Exercise
Your job is to set down the stretch of entries that opens with the line containing "- n = 9: 32 + 16 + 15 + 8 = 71." and closes with the line containing "- n = 28, two". Keep both end lines, copy each exactly, and add nothing.

Data to examine
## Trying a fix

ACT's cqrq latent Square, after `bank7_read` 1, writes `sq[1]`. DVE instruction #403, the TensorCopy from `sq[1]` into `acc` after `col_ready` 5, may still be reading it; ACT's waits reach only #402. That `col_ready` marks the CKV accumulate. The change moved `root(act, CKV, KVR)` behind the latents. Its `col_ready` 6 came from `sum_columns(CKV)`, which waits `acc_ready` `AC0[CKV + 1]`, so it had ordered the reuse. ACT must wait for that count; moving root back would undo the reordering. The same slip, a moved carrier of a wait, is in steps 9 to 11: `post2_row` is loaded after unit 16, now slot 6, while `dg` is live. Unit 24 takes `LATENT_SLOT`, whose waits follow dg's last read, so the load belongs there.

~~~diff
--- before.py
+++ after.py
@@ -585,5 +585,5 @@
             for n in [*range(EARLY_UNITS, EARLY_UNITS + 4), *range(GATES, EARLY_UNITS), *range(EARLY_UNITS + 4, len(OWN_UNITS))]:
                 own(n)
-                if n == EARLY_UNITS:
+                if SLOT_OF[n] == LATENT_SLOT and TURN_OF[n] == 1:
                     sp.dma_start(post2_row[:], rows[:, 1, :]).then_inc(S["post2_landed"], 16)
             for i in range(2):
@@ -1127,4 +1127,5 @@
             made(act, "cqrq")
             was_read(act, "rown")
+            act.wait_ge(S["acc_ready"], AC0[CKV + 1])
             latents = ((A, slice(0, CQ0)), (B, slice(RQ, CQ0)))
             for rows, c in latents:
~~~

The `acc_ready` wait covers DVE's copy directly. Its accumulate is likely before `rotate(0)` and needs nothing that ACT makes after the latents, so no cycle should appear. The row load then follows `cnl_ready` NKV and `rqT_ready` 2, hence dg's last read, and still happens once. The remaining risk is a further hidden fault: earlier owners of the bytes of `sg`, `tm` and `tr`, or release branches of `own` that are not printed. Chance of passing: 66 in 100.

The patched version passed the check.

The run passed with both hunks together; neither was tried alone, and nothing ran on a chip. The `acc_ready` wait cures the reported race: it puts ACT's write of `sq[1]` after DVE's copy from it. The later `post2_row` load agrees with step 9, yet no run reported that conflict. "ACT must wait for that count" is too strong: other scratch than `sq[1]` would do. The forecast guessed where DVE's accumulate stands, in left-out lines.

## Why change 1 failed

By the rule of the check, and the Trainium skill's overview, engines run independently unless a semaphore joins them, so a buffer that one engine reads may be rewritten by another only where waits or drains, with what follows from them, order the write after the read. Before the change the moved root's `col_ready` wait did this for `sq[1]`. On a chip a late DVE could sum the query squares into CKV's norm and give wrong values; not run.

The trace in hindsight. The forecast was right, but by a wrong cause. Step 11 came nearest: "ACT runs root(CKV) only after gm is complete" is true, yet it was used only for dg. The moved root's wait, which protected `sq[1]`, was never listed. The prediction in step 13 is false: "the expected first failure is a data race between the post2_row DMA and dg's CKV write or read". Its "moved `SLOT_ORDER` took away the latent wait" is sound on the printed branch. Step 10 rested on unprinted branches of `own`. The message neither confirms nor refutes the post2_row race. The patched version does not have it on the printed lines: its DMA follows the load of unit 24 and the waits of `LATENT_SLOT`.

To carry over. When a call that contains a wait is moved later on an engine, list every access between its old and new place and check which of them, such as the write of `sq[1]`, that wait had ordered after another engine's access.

==

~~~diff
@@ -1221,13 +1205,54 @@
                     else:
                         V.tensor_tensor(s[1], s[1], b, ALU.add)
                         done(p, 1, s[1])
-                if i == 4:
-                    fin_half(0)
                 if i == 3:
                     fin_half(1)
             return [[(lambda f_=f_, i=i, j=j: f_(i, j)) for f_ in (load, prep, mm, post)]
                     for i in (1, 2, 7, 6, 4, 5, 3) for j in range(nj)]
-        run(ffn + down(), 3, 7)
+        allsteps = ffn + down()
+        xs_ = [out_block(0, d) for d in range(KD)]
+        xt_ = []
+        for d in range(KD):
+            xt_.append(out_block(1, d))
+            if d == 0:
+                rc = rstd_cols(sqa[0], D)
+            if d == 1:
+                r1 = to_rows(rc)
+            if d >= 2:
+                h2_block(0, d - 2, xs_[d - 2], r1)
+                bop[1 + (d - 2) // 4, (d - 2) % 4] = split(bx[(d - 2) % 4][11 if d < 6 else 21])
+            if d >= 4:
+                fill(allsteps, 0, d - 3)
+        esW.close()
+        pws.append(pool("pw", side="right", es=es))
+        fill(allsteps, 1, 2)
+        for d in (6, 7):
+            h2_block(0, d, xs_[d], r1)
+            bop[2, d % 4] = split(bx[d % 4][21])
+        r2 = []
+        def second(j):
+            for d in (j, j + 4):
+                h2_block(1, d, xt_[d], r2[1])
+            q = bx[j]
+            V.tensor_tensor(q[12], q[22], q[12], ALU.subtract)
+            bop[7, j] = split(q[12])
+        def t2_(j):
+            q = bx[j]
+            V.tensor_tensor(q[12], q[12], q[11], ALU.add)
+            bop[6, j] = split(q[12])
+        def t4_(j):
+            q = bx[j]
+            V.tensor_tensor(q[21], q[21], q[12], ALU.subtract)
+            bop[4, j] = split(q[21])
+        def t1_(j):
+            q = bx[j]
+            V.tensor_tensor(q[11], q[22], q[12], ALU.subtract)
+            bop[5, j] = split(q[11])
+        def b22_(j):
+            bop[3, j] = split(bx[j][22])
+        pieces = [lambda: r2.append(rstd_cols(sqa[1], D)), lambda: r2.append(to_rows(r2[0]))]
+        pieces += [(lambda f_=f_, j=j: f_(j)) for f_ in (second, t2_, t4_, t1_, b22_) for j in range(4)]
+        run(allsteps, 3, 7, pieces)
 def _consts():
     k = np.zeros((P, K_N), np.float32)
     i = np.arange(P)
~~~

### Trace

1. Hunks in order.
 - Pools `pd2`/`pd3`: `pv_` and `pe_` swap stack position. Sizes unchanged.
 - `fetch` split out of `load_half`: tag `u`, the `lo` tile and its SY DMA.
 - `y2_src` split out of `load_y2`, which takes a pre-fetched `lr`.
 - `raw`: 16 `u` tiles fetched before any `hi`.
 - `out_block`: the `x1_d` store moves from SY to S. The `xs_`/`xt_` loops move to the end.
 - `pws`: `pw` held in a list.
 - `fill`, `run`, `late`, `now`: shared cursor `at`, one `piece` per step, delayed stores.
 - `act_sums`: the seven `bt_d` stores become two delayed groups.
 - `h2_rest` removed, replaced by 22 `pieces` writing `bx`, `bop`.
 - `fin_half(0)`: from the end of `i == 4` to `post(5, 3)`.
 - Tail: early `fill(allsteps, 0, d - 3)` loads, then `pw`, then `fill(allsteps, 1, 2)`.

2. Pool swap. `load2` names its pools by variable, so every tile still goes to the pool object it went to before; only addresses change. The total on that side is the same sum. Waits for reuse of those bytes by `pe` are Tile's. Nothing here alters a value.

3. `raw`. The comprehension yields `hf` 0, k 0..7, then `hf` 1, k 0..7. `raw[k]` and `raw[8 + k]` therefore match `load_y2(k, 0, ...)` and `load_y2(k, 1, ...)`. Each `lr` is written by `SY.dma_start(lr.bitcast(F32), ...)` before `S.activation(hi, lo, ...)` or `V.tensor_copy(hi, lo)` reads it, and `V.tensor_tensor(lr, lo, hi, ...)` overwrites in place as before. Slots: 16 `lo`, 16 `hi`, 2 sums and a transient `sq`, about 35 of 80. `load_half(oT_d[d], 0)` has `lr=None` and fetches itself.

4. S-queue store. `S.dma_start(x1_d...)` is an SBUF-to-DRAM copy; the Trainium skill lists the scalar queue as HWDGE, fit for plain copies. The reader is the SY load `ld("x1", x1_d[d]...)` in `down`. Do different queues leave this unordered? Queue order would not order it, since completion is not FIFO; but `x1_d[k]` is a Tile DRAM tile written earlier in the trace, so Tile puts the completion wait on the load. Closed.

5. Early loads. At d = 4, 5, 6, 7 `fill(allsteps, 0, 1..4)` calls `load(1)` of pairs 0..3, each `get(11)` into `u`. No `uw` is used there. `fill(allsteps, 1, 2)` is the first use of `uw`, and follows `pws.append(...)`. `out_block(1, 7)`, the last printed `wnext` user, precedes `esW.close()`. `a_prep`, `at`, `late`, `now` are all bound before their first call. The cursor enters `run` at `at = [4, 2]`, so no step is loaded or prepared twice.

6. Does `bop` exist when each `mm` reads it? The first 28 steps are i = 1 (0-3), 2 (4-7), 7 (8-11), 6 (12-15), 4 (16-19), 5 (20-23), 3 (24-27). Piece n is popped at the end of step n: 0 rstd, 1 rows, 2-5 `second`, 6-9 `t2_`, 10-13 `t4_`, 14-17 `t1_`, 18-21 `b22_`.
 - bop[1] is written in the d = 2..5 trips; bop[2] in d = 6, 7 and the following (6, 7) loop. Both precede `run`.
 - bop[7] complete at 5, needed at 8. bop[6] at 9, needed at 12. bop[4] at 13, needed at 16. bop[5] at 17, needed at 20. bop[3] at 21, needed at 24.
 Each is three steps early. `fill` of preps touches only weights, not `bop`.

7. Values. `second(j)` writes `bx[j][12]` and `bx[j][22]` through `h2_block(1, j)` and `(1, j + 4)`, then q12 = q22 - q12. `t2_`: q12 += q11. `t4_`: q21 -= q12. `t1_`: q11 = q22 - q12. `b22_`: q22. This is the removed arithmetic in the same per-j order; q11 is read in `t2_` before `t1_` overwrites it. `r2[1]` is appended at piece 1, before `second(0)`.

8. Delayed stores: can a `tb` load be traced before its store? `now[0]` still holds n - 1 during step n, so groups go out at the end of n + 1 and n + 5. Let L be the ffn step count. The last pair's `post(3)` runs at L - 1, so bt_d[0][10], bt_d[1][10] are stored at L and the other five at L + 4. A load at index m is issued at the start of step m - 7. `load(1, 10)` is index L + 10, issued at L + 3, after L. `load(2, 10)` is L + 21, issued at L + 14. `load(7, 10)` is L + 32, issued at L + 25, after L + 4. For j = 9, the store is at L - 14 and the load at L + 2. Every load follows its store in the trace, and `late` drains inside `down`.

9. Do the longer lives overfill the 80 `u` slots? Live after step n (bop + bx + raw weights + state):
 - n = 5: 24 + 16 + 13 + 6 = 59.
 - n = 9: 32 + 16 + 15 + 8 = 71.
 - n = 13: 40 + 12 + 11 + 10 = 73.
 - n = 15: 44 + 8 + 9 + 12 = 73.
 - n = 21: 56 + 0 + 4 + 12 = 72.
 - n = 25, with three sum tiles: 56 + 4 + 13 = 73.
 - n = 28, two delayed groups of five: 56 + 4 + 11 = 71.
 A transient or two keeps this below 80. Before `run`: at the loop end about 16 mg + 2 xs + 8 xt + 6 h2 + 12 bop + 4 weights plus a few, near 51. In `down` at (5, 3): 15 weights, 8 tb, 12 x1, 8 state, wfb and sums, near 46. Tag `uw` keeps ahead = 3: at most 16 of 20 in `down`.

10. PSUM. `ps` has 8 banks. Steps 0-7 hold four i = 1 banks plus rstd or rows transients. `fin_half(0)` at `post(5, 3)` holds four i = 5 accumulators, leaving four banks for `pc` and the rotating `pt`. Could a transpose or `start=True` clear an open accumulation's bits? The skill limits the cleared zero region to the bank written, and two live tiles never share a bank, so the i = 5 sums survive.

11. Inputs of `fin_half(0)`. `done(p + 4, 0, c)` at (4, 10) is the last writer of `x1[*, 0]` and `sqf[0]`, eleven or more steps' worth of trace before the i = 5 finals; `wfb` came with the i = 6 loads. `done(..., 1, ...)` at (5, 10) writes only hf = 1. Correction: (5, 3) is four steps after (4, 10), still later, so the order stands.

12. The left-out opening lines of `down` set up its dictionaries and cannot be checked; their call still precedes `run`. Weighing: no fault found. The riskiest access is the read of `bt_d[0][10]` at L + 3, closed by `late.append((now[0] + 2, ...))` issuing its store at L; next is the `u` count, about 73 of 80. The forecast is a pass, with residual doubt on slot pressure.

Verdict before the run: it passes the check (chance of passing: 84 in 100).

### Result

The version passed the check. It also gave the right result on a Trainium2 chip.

==

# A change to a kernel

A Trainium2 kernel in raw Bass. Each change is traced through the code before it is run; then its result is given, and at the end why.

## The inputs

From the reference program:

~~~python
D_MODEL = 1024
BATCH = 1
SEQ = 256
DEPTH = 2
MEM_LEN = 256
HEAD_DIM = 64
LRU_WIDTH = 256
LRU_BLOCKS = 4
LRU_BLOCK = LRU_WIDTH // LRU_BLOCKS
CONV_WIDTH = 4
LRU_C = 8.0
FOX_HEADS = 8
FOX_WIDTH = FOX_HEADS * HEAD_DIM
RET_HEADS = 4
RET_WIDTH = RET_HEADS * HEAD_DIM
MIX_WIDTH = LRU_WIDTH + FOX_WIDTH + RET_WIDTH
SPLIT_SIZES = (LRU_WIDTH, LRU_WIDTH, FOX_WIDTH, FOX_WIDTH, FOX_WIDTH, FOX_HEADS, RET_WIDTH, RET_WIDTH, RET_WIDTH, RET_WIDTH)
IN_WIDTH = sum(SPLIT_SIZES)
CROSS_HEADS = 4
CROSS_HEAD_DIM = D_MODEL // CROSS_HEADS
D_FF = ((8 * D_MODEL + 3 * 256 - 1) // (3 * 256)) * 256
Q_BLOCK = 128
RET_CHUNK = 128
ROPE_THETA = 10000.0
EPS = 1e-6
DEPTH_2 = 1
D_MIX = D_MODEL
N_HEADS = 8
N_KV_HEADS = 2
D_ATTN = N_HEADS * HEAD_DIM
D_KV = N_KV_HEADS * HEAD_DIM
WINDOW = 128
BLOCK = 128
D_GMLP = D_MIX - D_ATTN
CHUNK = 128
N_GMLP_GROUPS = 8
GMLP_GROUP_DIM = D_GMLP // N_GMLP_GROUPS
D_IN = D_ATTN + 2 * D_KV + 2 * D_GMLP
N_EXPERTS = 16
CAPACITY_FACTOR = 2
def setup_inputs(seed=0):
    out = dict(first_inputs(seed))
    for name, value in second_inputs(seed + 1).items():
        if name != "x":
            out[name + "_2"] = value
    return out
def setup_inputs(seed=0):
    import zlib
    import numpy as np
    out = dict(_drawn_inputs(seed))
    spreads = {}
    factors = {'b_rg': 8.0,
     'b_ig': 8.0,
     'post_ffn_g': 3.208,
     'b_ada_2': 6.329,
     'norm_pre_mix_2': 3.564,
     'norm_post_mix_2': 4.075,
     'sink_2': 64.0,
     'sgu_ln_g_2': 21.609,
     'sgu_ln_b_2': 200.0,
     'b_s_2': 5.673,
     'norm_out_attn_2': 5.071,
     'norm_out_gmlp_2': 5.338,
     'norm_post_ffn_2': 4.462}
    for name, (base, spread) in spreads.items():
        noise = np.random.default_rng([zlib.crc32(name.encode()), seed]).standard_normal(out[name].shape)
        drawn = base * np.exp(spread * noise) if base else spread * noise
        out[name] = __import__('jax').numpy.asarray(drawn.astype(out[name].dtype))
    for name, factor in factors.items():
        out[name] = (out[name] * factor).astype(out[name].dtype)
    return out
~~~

Reply to the exercise
 - n = 9: 32 + 16 + 15 + 8 = 71.
 - n = 13: 40 + 12 + 11 + 10 = 73.
 - n = 15: 44 + 8 + 9 + 12 = 73.
 - n = 21: 56 + 0 + 4 + 12 = 72.
 - n = 25, with three sum tiles: 56 + 4 + 13 = 73.
 - n = 28, two delayed groups of five: 56 + 4 + 11 = 71.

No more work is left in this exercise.